[Problem statement]
Look through the material below and copy every line containing the word "uses".
☆ ☆ ☆
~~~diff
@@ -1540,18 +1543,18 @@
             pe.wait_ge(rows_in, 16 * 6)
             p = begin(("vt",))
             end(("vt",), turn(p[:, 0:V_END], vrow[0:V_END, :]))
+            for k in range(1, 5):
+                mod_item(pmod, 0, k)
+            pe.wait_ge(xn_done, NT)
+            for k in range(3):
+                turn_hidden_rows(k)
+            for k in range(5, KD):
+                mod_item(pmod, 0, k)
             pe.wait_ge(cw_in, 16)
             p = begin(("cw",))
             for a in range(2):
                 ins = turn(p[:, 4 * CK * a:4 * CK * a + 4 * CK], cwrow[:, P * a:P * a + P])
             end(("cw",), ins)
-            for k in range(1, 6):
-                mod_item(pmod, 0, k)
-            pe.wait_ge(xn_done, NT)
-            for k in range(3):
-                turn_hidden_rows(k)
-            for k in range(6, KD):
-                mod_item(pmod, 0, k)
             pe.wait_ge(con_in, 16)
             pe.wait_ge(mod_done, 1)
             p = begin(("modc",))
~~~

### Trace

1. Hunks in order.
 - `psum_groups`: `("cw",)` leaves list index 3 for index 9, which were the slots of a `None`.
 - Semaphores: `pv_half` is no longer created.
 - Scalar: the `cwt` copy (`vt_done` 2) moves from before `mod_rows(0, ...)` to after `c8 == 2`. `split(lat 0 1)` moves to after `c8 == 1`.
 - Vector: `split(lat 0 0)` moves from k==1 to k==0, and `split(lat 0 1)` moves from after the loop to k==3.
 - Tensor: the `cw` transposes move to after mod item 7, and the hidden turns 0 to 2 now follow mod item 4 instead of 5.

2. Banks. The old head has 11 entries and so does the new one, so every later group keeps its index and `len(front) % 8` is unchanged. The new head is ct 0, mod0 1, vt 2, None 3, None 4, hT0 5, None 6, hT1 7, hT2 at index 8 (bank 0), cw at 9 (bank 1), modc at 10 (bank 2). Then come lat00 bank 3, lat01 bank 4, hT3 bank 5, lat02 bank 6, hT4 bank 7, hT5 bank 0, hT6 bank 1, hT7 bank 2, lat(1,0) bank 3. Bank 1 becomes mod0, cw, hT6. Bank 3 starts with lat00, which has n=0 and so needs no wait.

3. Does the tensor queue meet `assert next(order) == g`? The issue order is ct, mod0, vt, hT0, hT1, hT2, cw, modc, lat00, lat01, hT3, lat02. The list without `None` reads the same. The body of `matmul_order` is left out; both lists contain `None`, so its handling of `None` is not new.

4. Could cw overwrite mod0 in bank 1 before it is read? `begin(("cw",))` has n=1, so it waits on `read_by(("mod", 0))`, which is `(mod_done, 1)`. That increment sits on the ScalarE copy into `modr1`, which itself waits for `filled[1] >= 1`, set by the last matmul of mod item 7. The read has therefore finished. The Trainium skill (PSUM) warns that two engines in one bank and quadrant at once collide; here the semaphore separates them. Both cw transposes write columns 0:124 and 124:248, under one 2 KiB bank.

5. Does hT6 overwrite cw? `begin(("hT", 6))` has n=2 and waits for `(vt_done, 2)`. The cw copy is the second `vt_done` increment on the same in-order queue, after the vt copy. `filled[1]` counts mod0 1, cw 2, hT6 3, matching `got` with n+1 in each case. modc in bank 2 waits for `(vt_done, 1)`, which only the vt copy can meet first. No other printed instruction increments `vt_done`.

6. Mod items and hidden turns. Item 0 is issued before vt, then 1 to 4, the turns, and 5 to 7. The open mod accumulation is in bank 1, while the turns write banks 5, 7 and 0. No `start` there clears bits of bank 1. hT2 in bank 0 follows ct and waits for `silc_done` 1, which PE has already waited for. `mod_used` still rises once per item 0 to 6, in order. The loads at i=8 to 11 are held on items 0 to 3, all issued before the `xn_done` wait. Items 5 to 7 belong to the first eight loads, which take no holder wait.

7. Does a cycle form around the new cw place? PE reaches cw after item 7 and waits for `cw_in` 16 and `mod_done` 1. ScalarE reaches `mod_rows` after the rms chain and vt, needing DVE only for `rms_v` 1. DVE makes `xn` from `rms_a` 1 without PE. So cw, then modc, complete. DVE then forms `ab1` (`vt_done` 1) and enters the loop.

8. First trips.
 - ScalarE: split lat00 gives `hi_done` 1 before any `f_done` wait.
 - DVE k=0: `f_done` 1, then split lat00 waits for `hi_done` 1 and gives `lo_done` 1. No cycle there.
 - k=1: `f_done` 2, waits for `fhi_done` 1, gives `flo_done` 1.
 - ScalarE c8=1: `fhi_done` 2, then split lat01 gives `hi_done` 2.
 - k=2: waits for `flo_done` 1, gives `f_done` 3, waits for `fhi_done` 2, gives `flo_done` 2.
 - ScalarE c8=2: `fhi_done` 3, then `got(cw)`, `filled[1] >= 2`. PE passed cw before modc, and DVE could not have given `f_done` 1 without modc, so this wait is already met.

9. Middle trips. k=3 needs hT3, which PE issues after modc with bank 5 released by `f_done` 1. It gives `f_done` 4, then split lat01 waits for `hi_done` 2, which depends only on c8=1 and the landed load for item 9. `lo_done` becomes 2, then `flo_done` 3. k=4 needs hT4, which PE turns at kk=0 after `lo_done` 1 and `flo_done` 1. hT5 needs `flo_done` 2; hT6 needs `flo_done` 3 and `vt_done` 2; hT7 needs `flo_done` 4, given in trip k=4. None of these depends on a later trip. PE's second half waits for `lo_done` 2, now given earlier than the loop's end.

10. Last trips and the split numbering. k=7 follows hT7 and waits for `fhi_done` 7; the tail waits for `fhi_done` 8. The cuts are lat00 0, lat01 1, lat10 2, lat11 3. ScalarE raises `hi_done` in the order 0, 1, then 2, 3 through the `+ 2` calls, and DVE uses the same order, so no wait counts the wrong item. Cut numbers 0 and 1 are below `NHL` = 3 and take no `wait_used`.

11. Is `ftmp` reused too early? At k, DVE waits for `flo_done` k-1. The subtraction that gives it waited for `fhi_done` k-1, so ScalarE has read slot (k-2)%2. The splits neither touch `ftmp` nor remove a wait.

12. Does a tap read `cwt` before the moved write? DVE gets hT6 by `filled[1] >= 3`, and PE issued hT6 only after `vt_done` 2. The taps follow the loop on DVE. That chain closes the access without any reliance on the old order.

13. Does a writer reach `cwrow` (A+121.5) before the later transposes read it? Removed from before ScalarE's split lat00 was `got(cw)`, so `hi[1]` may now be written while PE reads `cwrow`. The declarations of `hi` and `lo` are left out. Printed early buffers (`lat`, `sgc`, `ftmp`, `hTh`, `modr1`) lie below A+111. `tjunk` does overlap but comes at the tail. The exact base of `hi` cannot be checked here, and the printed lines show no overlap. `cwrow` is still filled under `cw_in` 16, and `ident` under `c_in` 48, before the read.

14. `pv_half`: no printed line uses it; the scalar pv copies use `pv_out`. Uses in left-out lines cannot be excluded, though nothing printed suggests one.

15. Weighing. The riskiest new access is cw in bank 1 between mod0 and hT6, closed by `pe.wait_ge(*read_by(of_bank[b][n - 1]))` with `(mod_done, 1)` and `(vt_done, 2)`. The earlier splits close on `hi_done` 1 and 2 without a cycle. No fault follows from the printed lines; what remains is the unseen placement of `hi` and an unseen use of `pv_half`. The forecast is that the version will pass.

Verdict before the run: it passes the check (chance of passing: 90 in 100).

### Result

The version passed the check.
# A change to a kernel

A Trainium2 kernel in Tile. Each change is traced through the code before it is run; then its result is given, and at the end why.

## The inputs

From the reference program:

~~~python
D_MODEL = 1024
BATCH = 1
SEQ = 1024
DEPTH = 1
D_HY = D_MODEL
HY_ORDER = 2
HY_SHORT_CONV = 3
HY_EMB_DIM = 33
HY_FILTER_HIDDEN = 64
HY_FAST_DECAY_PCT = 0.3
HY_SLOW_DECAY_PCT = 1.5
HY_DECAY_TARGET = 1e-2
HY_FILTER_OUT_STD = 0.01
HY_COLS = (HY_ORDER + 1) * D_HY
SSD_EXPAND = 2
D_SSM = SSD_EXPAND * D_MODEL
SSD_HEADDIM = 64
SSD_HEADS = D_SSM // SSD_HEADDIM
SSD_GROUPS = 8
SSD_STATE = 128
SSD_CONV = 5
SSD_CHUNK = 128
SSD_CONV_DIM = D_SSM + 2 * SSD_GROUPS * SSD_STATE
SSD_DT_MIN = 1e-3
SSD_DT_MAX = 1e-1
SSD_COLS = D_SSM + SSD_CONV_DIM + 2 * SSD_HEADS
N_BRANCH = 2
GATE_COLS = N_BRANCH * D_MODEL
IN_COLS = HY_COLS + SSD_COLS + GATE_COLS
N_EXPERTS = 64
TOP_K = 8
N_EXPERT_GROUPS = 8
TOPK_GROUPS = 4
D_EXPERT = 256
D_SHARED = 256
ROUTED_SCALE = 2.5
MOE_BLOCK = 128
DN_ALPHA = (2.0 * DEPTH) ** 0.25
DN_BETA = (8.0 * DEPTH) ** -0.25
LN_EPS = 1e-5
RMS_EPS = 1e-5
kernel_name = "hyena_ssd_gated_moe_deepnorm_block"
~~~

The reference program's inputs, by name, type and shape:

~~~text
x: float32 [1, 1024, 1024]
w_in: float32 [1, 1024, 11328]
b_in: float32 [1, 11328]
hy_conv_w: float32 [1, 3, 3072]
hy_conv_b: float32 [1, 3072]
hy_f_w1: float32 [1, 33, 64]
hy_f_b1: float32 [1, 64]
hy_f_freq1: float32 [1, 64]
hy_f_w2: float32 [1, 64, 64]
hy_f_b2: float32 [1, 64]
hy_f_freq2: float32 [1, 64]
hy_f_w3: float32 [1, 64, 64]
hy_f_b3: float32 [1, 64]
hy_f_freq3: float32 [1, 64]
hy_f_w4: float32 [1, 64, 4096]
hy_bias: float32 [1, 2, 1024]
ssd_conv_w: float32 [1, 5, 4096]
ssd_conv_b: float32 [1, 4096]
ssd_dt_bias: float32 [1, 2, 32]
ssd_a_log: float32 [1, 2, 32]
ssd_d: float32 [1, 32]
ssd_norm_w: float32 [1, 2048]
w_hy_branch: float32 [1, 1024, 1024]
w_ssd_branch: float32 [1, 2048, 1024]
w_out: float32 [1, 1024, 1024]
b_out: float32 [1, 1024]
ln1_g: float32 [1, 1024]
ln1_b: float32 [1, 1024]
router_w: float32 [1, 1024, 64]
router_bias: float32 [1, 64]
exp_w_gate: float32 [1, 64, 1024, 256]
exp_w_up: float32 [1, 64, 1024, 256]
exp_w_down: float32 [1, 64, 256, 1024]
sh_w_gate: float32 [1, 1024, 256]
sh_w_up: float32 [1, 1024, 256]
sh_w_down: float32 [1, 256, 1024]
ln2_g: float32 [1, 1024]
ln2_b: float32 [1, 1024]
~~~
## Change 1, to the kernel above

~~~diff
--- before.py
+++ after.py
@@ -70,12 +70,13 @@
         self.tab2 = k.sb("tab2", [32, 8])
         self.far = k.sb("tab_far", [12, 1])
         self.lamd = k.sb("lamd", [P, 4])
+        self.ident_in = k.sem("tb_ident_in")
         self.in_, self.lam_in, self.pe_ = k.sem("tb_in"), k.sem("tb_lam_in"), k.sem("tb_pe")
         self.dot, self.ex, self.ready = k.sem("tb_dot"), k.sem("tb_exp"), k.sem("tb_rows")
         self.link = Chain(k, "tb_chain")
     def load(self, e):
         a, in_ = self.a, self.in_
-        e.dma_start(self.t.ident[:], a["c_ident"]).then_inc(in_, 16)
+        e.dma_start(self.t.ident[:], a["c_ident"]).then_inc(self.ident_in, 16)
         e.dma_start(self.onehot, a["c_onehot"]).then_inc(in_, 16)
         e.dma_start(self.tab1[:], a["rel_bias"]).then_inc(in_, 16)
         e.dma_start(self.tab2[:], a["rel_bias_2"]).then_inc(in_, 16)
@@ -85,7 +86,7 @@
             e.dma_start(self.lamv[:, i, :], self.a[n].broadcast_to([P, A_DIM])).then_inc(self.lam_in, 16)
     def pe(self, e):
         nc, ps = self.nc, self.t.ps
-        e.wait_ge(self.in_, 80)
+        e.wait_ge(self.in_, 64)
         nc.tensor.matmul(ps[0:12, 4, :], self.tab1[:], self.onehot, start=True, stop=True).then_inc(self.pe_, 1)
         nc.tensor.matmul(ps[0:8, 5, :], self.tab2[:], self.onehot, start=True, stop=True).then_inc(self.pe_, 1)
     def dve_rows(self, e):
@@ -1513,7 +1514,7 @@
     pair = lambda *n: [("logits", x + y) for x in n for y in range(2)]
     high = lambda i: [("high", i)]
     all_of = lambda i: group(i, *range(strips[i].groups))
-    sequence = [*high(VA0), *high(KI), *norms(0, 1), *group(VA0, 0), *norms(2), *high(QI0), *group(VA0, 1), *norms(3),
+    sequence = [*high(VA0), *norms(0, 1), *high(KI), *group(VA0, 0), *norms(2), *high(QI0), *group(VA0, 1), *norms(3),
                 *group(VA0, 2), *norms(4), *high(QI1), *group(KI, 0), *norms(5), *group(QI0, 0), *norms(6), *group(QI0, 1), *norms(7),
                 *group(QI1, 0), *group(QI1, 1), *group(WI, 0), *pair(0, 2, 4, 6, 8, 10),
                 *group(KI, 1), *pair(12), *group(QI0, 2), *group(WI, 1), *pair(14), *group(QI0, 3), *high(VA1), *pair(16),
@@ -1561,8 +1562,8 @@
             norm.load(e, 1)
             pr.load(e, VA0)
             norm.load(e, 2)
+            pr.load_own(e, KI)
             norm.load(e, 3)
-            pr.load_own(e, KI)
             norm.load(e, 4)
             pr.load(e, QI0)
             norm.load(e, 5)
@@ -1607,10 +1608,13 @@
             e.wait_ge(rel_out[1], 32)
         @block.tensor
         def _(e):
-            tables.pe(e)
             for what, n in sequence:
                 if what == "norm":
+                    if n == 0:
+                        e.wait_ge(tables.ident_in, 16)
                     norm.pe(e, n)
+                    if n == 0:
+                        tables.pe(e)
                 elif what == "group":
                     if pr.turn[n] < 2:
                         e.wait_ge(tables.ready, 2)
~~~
☆ ☆ ☆
[Output of the exercise]
10. Last trips and the split numbering. k=7 follows hT7 and waits for `fhi_done` 7; the tail waits for `fhi_done` 8. The cuts are lat00 0, lat01 1, lat10 2, lat11 3. ScalarE raises `hi_done` in the order 0, 1, then 2, 3 through the `+ 2` calls, and DVE uses the same order, so no wait counts the wrong item. Cut numbers 0 and 1 are below `NHL` = 3 and take no `wait_used`.
14. `pv_half`: no printed line uses it; the scalar pv copies use `pv_out`. Uses in left-out lines cannot be excluded, though nothing printed suggests one.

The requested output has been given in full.